WORK TO BE COMPLETED:
Please take the records that follow and repeat exactly the lines starting with the line with "PE, busy for" and going on through the line with "- Entry: Units".

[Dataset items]
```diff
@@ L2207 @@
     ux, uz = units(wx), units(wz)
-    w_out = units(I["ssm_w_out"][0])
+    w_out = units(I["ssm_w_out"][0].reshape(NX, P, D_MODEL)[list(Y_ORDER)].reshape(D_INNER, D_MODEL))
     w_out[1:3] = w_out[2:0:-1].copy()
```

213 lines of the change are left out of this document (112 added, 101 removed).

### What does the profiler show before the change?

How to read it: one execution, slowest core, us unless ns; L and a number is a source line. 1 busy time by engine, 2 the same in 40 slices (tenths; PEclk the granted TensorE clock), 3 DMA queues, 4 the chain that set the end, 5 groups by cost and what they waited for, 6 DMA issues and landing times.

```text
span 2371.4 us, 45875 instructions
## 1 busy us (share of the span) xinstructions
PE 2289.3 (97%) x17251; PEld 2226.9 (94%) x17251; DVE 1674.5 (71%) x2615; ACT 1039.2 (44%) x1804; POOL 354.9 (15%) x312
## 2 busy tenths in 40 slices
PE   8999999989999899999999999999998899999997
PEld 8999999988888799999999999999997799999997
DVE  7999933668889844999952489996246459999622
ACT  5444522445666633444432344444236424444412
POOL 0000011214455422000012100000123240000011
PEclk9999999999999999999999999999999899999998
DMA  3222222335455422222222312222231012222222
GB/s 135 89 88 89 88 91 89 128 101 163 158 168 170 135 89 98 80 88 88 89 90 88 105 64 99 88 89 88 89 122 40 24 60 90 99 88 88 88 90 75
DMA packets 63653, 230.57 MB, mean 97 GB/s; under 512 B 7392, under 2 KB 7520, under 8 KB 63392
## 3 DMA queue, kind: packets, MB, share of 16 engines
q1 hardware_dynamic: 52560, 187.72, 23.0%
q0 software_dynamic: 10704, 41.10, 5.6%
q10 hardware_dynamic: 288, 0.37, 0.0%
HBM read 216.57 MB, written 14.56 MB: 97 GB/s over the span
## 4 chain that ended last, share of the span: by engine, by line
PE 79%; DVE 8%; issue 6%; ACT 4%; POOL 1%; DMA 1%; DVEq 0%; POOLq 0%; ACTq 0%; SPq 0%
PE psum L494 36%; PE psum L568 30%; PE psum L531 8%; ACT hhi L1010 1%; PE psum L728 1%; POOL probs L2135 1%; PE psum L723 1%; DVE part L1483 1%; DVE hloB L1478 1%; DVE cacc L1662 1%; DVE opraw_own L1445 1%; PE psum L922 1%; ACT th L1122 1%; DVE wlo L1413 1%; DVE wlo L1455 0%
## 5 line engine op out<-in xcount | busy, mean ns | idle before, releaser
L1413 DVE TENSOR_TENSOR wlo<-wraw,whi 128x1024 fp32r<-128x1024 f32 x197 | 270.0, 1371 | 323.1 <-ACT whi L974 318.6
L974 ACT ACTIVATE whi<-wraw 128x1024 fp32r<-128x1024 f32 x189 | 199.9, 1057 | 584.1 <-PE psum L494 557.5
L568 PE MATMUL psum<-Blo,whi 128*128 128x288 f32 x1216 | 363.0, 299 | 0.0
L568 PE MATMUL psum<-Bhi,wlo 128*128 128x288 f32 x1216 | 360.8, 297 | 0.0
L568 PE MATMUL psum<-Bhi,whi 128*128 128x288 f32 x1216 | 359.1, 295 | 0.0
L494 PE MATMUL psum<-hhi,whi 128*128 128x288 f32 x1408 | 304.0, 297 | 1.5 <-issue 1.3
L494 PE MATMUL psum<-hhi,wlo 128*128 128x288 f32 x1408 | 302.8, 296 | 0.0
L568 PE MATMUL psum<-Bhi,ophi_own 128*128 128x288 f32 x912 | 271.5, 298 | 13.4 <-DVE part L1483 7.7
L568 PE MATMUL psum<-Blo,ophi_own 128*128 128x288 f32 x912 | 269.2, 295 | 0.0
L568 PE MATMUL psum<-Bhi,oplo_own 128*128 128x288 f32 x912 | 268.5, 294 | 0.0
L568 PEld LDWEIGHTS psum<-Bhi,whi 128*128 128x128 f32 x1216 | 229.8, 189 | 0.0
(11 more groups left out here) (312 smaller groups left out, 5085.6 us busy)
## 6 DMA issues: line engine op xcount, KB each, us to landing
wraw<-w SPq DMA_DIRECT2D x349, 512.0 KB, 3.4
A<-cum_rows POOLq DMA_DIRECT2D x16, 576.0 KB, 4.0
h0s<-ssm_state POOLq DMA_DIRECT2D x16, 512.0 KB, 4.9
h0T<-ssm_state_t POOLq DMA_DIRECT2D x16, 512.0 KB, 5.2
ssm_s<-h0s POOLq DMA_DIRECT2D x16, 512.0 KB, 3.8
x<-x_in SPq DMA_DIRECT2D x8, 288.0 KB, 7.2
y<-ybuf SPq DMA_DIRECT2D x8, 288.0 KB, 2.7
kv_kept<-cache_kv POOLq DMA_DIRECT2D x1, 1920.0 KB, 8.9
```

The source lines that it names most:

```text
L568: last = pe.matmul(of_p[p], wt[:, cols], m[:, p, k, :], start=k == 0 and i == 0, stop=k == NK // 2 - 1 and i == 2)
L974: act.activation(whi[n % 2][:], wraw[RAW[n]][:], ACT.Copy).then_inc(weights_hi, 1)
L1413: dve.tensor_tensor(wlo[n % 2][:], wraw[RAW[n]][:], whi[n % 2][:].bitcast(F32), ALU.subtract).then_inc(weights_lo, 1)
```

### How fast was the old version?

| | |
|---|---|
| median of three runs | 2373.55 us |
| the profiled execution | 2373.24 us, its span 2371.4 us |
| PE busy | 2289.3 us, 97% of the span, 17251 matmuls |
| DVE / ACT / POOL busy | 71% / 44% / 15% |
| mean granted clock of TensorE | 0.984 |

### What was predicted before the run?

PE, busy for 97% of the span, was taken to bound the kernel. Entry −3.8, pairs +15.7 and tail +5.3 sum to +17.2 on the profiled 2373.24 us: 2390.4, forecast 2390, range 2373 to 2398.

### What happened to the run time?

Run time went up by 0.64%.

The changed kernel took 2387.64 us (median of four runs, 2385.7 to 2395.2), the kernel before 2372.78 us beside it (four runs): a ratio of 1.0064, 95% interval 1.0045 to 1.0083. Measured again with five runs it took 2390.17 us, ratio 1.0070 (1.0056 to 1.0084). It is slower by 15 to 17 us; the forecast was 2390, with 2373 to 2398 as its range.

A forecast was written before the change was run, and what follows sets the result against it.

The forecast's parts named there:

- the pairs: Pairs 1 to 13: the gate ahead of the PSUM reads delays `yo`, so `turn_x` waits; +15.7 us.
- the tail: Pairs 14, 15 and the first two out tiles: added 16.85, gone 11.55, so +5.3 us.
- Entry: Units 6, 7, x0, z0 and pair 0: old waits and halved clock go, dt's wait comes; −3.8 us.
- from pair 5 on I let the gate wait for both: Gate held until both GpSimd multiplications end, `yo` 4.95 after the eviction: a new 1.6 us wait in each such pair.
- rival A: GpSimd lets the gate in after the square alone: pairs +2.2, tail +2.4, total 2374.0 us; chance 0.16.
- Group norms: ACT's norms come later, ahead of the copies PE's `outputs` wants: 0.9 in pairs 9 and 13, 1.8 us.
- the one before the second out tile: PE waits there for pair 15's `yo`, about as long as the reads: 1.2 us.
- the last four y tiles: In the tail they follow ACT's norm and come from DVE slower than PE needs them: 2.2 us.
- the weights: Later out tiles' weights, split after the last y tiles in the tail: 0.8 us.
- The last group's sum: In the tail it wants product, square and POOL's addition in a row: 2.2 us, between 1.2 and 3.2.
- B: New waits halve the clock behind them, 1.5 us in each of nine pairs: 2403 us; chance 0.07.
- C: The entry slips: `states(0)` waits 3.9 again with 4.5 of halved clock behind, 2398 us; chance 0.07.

THE COMPLETED TASK:
PE, busy for 97% of the span, was taken to bound the kernel. Entry −3.8, pairs +15.7 and tail +5.3 sum to +17.2 on the profiled 2373.24 us: 2390.4, forecast 2390, range 2373 to 2398.

### What happened to the run time?

Run time went up by 0.64%.

The changed kernel took 2387.64 us (median of four runs, 2385.7 to 2395.2), the kernel before 2372.78 us beside it (four runs): a ratio of 1.0064, 95% interval 1.0045 to 1.0083. Measured again with five runs it took 2390.17 us, ratio 1.0070 (1.0056 to 1.0084). It is slower by 15 to 17 us; the forecast was 2390, with 2373 to 2398 as its range.

A forecast was written before the change was run, and what follows sets the result against it.

The forecast's parts named there:

- the pairs: Pairs 1 to 13: the gate ahead of the PSUM reads delays `yo`, so `turn_x` waits; +15.7 us.
- the tail: Pairs 14, 15 and the first two out tiles: added 16.85, gone 11.55, so +5.3 us.
- Entry: Units 6, 7, x0, z0 and pair 0: old waits and halved clock go, dt's wait comes; −3.8 us.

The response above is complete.